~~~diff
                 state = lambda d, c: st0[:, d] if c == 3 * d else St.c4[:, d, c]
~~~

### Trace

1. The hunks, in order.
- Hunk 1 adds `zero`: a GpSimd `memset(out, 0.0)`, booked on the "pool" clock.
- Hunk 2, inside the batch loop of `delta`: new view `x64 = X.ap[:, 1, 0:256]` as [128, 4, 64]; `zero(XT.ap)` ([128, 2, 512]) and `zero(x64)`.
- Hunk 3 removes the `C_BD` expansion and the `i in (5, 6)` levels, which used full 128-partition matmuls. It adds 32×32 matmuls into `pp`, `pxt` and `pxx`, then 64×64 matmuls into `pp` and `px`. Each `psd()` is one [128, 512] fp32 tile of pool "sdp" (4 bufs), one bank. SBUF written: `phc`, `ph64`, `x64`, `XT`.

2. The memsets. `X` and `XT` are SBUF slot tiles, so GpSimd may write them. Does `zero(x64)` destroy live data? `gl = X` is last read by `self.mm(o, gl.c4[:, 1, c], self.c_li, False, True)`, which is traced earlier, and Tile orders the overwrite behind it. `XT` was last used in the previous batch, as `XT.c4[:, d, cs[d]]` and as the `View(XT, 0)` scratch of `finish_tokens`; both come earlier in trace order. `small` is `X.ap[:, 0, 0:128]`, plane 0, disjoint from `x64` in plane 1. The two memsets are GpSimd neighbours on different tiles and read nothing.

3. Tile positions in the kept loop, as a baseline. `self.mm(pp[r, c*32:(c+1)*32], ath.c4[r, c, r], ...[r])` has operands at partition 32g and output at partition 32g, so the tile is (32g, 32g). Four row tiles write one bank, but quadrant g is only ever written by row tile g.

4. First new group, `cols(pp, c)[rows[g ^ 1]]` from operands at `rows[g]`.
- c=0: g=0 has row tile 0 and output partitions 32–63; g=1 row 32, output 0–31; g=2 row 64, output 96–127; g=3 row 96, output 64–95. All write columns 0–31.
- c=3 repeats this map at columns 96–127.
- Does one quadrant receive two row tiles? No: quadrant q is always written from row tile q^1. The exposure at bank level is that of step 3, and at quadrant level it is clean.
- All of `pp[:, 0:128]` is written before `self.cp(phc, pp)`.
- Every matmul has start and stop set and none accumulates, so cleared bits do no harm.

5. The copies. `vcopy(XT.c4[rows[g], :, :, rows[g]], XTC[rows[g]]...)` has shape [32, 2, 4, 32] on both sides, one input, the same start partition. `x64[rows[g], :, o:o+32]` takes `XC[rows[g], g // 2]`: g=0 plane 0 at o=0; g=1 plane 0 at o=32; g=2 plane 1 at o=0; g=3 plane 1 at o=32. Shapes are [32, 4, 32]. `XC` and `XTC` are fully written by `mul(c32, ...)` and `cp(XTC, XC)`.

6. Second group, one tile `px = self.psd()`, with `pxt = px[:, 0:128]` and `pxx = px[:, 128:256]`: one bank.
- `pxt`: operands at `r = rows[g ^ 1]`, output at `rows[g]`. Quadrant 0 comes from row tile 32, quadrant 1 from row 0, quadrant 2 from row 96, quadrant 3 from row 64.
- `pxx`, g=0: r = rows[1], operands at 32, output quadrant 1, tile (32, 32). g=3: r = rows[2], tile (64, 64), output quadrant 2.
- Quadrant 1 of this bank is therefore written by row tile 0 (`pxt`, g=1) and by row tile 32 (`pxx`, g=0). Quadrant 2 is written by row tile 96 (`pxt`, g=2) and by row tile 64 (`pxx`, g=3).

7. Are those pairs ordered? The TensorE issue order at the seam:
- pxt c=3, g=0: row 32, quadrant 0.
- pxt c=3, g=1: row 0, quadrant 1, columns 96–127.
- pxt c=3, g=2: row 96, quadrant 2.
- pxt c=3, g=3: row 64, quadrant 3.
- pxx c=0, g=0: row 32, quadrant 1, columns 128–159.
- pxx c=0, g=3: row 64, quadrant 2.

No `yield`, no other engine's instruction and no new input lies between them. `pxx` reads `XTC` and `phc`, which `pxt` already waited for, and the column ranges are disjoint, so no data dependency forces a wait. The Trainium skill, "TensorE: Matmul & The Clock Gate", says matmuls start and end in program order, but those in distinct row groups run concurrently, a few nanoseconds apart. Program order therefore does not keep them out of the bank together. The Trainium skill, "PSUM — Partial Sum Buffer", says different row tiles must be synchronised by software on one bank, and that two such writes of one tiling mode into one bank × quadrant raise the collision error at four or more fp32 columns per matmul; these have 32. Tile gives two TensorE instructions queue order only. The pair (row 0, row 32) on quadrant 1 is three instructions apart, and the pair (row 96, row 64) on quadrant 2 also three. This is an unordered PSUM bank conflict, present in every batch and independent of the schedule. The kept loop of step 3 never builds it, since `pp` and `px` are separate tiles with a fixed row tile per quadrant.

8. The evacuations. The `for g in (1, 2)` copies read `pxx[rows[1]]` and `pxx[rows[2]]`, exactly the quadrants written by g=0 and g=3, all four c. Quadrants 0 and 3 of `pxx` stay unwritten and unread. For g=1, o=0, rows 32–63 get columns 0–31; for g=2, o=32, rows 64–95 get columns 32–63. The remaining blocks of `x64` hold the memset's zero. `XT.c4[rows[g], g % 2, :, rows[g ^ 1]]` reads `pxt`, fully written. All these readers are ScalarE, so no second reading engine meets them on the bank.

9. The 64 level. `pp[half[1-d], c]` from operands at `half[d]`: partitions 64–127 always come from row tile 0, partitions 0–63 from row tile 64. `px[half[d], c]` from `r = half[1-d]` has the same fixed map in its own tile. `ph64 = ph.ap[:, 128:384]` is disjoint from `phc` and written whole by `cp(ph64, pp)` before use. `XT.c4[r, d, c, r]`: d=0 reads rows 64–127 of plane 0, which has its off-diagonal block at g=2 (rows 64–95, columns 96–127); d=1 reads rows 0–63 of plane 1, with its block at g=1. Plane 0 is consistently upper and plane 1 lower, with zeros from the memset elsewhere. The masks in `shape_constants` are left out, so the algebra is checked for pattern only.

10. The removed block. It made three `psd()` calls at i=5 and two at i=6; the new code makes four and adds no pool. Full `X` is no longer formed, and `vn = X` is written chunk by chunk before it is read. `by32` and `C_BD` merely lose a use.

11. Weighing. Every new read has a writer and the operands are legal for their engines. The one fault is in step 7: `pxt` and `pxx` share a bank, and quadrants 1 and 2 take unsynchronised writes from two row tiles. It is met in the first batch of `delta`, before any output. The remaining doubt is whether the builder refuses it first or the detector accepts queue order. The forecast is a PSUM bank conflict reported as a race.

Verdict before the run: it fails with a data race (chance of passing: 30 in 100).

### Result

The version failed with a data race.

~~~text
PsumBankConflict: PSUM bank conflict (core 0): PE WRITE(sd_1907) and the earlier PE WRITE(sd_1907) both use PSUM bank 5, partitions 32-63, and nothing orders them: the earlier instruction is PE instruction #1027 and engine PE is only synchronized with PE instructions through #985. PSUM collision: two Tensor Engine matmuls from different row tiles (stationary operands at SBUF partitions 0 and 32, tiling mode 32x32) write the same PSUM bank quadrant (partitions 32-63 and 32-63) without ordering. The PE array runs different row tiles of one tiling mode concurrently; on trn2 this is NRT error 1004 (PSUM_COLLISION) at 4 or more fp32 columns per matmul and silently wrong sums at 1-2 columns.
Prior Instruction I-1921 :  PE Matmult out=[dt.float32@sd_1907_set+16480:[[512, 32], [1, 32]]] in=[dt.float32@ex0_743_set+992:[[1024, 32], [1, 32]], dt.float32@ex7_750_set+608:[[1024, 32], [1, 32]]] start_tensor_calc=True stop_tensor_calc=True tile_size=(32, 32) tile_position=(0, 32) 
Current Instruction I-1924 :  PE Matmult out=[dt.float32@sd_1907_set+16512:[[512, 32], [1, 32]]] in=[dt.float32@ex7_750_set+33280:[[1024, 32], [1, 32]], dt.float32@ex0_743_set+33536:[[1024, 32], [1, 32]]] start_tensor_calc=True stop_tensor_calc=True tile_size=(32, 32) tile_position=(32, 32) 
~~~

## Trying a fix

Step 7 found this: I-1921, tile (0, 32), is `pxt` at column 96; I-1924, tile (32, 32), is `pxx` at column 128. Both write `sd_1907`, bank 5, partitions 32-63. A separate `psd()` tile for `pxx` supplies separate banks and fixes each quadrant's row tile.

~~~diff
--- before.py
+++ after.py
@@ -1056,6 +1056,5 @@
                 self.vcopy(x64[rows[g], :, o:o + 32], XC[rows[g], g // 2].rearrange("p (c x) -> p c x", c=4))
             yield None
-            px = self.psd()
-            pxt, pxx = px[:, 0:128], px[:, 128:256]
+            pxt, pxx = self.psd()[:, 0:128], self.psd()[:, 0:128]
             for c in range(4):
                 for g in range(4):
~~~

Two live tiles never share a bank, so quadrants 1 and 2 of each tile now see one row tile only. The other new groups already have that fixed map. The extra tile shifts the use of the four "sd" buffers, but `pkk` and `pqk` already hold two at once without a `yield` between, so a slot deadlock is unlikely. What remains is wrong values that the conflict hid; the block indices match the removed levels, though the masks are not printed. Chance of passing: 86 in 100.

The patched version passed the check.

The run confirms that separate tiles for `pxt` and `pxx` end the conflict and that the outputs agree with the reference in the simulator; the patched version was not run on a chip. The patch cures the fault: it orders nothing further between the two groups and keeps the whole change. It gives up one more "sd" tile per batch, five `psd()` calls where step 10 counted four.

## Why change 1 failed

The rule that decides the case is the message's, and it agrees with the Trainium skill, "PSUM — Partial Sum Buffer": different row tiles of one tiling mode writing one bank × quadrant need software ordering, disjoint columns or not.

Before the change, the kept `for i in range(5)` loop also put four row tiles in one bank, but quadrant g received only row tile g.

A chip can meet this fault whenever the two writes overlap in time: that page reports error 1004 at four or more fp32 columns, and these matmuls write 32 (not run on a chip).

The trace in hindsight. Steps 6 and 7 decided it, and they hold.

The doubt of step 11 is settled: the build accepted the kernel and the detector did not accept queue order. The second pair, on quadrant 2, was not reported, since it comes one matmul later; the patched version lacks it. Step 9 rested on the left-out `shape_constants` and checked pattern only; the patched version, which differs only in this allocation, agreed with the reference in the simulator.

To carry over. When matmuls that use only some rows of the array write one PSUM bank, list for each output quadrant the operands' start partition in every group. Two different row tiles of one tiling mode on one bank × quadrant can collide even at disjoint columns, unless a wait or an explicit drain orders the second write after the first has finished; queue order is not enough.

——

> [How to complete this task]: The required answer is the exact run of lines above starting at the line with "- c=3 repeats this map at columns 96–127." and ending at the line with "- Every matmul", with both ends present.

> [Written response]:
- c=3 repeats this map at columns 96–127.
- Does one quadrant receive two row tiles? No: quadrant q is always written from row tile q^1. The exposure at bank level is that of step 3, and at quadrant level it is clean.
- All of `pp[:, 0:128]` is written before `self.cp(phc, pp)`.
- Every matmul has start and stop set and none accumulates, so cleared bits do no harm.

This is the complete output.